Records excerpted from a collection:
+ + +

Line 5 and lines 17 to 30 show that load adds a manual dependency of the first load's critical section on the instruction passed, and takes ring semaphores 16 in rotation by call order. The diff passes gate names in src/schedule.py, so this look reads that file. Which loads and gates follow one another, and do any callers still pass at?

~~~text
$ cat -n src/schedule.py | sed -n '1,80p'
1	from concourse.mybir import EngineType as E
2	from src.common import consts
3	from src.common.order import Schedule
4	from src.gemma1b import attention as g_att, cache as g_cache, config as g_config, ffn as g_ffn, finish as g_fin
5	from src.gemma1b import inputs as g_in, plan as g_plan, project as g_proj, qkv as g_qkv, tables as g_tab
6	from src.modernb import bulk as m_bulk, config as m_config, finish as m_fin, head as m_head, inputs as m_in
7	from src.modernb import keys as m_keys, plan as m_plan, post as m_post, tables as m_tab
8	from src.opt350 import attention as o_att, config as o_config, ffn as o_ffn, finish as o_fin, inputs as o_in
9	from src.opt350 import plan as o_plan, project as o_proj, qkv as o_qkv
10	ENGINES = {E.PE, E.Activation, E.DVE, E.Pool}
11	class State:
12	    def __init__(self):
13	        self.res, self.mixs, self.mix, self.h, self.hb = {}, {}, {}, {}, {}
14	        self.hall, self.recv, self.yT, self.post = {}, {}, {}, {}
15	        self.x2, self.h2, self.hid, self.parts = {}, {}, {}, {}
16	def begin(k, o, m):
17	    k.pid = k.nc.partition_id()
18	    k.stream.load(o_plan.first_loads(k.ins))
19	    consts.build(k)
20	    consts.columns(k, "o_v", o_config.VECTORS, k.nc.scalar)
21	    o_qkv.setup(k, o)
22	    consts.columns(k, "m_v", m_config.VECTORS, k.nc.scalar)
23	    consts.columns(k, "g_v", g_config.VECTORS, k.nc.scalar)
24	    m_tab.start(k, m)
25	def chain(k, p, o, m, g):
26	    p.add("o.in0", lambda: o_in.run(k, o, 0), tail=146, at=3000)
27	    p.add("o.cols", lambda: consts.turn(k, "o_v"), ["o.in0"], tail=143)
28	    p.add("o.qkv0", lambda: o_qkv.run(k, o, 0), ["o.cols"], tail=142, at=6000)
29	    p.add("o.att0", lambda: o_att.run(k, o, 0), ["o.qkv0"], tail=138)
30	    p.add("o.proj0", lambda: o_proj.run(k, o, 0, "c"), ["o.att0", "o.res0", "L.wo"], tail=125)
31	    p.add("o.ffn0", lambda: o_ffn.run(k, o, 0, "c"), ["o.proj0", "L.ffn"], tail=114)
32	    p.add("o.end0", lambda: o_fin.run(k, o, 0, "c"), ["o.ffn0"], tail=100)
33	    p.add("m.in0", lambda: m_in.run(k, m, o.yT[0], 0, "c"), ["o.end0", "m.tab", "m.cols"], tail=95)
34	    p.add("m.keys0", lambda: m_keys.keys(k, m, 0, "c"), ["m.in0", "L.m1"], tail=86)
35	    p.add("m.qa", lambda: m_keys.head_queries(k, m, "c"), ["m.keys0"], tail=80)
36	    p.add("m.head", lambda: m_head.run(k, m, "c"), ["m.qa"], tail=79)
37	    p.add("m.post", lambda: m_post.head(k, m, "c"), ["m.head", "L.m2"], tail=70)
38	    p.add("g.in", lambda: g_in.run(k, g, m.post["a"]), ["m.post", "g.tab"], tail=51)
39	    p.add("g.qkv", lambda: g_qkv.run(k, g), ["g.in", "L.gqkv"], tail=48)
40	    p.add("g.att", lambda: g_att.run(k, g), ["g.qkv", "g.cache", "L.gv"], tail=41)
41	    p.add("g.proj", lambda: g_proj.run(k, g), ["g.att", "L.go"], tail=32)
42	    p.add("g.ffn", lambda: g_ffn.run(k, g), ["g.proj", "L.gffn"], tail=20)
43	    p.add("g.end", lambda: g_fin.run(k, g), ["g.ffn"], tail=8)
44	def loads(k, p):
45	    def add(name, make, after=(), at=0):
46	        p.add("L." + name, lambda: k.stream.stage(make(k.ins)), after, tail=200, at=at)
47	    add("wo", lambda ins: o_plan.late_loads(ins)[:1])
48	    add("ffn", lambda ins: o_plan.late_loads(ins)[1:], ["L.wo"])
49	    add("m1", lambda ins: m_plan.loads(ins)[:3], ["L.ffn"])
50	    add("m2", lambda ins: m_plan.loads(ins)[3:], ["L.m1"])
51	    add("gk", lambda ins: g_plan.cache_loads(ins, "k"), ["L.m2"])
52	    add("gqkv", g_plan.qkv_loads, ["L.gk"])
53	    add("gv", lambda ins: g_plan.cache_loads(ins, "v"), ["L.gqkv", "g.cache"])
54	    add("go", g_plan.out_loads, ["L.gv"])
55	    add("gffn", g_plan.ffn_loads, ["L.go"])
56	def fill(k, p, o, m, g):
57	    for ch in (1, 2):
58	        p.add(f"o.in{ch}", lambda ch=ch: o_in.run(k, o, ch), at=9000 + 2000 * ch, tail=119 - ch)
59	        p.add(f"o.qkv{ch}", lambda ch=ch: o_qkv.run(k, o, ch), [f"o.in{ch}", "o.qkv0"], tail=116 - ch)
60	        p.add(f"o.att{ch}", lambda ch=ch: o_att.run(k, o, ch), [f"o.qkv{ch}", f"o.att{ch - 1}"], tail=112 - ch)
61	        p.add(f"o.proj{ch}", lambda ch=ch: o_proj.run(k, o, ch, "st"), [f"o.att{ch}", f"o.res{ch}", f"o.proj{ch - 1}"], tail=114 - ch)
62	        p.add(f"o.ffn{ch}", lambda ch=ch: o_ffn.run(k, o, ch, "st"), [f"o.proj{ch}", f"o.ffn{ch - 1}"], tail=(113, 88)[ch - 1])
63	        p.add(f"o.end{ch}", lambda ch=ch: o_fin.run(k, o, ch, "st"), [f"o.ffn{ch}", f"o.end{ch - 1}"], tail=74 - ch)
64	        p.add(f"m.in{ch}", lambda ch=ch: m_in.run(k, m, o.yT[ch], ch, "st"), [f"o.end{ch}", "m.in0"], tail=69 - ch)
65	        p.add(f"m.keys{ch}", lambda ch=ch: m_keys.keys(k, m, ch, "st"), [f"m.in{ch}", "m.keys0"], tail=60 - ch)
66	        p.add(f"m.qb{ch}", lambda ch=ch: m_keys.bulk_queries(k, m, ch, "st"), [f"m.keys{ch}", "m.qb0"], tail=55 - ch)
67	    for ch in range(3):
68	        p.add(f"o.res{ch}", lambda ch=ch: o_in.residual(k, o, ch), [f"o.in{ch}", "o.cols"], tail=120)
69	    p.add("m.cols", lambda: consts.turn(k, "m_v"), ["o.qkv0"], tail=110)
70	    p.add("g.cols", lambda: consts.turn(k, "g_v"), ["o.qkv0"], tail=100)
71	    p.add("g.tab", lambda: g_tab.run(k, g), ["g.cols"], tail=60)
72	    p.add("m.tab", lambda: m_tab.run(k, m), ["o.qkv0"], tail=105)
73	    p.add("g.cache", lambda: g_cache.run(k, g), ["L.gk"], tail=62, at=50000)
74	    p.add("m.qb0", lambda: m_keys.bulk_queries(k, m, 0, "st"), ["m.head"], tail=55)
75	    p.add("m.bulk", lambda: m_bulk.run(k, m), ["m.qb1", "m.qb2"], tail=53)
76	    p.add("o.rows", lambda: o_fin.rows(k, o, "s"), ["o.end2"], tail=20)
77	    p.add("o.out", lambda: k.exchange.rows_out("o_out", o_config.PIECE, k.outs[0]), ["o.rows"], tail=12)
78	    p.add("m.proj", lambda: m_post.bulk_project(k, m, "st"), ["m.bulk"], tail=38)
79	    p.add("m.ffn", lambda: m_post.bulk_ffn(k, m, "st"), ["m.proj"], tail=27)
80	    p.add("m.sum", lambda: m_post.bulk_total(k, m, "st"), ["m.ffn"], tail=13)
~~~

+ + +

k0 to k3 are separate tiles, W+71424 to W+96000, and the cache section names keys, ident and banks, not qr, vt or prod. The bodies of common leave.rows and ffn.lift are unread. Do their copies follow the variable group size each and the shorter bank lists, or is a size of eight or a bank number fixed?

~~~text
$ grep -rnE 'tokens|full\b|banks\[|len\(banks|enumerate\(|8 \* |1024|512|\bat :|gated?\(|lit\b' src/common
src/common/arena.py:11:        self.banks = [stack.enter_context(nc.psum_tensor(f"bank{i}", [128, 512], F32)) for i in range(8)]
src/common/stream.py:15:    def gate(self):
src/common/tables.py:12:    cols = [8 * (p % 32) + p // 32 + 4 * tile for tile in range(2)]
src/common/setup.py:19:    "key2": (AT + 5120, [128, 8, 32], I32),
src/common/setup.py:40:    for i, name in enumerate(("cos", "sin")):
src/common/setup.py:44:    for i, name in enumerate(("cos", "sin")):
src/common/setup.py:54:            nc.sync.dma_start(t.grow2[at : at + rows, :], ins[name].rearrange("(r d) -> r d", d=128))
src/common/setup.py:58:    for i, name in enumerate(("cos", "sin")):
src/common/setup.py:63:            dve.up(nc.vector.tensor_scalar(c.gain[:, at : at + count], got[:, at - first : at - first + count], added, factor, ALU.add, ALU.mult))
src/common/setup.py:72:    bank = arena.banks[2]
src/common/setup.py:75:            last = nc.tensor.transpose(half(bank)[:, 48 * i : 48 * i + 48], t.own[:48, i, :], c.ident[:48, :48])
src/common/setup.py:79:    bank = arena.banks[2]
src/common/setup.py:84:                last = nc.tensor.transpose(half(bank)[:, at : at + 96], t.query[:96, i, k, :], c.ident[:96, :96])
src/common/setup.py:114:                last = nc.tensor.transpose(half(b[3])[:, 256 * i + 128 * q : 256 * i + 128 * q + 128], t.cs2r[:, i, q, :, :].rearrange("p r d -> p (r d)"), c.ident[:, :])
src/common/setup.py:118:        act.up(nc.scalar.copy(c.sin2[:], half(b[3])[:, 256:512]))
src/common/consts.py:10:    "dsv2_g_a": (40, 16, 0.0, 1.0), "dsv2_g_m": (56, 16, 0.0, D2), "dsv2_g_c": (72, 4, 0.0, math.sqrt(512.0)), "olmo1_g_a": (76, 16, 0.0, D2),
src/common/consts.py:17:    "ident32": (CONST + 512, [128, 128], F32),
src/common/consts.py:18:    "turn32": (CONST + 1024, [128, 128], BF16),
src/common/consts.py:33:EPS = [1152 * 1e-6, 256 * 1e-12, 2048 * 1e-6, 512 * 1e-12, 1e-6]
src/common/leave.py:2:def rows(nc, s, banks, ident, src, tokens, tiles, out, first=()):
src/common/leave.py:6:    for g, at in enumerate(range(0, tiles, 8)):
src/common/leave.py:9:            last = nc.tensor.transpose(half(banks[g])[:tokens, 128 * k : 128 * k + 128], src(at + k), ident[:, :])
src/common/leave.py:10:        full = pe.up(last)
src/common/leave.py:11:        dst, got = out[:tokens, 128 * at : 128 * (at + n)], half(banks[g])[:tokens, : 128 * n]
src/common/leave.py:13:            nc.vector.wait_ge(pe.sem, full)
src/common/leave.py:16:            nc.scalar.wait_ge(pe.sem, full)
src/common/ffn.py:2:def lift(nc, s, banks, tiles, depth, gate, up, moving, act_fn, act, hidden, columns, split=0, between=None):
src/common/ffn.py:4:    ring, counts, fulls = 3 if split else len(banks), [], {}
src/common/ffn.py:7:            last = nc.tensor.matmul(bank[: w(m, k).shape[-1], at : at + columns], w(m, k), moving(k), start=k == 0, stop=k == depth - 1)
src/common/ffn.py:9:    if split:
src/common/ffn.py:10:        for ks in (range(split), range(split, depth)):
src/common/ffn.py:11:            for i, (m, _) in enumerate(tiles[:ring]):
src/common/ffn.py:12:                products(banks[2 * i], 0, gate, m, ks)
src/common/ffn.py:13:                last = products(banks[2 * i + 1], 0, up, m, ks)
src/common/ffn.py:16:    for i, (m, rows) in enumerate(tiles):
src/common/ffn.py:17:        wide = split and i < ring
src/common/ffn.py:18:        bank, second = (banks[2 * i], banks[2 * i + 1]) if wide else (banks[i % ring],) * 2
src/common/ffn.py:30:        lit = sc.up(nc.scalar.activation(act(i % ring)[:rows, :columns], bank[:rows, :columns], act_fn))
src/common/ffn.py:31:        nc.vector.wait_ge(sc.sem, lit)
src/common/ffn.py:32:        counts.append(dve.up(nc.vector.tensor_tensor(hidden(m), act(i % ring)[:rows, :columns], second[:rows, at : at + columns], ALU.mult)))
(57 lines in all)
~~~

+ + +

• [Task]:
Whenever a line in the entries holds the word "after", copy that line.

• [Expected output]:
45	    def add(name, make, after=(), at=0):
46	        p.add("L." + name, lambda: k.stream.stage(make(k.ins)), after, tail=200, at=at)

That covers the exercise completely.